[Data excerpts]

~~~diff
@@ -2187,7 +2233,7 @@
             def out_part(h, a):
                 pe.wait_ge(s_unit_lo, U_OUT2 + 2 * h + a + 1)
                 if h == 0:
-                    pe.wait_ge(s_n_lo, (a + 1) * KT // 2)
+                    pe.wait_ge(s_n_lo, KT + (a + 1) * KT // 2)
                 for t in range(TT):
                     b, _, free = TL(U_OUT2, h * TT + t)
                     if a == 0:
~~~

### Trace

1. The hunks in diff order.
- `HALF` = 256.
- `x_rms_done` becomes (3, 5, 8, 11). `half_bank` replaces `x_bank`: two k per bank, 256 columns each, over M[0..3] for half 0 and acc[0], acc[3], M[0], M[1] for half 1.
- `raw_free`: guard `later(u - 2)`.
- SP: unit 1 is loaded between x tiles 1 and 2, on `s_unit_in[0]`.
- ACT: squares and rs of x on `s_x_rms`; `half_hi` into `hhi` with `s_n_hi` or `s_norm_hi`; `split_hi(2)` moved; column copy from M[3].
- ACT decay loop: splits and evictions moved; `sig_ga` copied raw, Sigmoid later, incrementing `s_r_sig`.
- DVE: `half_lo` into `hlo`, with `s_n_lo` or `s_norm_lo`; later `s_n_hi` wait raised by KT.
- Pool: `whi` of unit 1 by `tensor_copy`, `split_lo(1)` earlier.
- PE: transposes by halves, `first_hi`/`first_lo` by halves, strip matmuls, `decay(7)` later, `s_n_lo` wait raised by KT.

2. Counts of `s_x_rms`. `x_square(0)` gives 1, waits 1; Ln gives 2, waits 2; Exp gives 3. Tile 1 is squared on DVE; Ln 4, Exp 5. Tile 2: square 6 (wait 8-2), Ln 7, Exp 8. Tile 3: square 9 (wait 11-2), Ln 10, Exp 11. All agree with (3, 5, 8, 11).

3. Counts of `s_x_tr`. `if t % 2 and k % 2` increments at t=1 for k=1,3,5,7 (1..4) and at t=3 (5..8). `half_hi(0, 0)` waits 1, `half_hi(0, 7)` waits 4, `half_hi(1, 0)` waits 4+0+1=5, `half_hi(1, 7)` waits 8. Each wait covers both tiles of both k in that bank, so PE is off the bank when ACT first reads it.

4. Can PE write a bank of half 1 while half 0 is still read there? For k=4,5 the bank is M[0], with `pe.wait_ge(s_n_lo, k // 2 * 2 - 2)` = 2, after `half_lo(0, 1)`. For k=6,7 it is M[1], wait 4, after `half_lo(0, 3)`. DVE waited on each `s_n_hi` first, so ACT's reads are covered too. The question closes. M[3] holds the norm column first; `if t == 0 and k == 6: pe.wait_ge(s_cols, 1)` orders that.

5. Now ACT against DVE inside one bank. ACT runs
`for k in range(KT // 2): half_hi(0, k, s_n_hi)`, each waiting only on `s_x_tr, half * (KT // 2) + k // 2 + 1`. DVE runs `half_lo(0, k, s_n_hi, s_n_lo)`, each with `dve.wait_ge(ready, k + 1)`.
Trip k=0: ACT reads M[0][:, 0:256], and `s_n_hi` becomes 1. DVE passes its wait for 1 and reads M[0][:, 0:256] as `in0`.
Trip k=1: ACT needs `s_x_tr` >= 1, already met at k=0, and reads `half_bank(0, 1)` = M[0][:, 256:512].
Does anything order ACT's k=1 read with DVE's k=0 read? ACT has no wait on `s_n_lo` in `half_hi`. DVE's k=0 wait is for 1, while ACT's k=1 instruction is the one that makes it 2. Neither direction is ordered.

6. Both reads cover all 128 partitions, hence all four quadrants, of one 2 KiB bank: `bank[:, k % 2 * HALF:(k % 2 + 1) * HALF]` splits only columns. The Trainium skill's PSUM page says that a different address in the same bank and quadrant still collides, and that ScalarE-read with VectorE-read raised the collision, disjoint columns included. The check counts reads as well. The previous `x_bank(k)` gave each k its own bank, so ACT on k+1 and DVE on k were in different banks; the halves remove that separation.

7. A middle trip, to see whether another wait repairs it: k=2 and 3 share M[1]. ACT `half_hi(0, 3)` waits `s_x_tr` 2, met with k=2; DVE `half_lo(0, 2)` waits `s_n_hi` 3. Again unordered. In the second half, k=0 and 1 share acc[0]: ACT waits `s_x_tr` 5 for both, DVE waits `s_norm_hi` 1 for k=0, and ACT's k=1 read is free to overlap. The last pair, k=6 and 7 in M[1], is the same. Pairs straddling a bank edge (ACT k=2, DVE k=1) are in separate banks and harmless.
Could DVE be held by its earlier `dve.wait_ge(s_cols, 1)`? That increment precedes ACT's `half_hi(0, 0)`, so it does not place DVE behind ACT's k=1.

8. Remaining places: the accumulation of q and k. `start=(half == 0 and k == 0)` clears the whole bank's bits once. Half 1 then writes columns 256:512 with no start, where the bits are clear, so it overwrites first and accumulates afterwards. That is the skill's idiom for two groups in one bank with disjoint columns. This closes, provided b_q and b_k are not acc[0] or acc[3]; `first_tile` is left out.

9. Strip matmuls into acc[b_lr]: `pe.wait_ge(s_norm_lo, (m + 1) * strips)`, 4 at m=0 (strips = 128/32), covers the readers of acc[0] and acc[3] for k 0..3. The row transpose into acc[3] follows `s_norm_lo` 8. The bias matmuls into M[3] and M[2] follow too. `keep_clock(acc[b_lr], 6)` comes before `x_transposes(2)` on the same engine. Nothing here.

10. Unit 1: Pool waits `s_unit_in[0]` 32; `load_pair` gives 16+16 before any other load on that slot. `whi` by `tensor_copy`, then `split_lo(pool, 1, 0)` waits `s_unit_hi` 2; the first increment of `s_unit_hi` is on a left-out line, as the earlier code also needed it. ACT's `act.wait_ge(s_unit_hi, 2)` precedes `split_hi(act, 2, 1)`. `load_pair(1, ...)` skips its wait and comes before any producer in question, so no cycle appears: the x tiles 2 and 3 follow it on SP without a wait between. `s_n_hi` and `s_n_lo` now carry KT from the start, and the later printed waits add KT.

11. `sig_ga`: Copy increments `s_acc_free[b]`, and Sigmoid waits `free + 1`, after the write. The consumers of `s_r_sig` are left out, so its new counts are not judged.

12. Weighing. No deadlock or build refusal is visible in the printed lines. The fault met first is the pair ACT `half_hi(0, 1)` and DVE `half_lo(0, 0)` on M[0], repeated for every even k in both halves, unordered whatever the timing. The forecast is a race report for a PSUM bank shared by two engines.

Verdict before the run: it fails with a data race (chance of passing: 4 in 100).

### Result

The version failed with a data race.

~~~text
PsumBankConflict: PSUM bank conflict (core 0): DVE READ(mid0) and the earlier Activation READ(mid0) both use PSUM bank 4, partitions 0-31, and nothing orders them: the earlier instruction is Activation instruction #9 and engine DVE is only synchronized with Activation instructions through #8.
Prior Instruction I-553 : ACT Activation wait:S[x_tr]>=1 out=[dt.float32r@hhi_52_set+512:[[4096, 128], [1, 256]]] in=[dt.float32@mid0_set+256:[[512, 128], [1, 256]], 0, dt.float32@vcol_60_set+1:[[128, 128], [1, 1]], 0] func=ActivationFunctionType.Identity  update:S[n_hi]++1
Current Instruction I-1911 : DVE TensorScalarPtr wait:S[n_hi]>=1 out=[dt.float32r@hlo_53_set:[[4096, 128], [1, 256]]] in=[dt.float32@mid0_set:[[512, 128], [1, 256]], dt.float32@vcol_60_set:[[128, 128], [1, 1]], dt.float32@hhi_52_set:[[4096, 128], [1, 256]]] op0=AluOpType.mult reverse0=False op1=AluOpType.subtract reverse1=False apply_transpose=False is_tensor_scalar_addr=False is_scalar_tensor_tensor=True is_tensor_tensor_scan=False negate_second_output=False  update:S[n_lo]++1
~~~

---

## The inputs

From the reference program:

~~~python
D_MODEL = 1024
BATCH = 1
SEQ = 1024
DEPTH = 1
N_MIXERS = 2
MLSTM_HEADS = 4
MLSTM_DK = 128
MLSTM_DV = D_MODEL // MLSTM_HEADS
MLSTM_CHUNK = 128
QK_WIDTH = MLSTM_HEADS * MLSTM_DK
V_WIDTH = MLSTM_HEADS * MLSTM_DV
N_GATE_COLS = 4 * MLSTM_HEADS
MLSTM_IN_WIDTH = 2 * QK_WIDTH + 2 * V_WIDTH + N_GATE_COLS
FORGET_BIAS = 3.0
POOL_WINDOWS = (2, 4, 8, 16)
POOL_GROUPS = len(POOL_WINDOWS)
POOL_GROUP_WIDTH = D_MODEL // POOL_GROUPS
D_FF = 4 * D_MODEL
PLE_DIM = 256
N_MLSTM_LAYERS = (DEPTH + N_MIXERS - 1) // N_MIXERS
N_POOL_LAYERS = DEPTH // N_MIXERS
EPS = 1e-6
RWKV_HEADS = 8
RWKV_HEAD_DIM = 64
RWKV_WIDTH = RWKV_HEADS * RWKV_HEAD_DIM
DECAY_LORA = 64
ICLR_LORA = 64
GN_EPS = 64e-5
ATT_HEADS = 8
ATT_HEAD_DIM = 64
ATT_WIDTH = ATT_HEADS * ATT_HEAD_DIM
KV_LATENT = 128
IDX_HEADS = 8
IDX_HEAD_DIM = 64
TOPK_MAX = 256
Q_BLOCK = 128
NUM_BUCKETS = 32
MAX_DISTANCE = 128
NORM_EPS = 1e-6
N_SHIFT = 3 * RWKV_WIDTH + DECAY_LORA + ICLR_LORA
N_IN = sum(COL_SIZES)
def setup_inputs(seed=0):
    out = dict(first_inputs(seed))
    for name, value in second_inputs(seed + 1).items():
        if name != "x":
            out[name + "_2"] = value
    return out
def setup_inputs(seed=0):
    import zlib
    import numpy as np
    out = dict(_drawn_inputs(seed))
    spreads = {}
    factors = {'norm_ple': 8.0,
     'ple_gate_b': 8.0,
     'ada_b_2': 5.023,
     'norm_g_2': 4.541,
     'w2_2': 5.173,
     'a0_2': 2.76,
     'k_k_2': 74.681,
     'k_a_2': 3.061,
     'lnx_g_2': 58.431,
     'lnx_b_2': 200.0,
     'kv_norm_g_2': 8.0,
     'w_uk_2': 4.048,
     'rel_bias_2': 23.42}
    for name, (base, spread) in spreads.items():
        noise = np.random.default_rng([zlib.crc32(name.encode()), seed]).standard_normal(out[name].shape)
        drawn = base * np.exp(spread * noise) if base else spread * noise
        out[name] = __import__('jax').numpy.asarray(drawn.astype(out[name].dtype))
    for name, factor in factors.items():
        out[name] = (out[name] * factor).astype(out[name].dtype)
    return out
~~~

THE TASK
Write out exactly the lines above between the line with "7. A middle" and the line with "8. Remaining places: the", inclusive, and nothing beyond them.

RESPONSE AREA
7. A middle trip, to see whether another wait repairs it: k=2 and 3 share M[1]. ACT `half_hi(0, 3)` waits `s_x_tr` 2, met with k=2; DVE `half_lo(0, 2)` waits `s_n_hi` 3. Again unordered. In the second half, k=0 and 1 share acc[0]: ACT waits `s_x_tr` 5 for both, DVE waits `s_norm_hi` 1 for k=0, and ACT's k=1 read is free to overlap. The last pair, k=6 and 7 in M[1], is the same. Pairs straddling a bank edge (ACT k=2, DVE k=1) are in separate banks and harmless.
Could DVE be held by its earlier `dve.wait_ge(s_cols, 1)`? That increment precedes ACT's `half_hi(0, 0)`, so it does not place DVE behind ACT's k=1.

8. Remaining places: the accumulation of q and k. `start=(half == 0 and k == 0)` clears the whole bank's bits once. Half 1 then writes columns 256:512 with no start, where the bits are clear, so it overwrites first and accumulates afterwards. That is the skill's idiom for two groups in one bank with disjoint columns. This closes, provided b_q and b_k are not acc[0] or acc[3]; `first_tile` is left out.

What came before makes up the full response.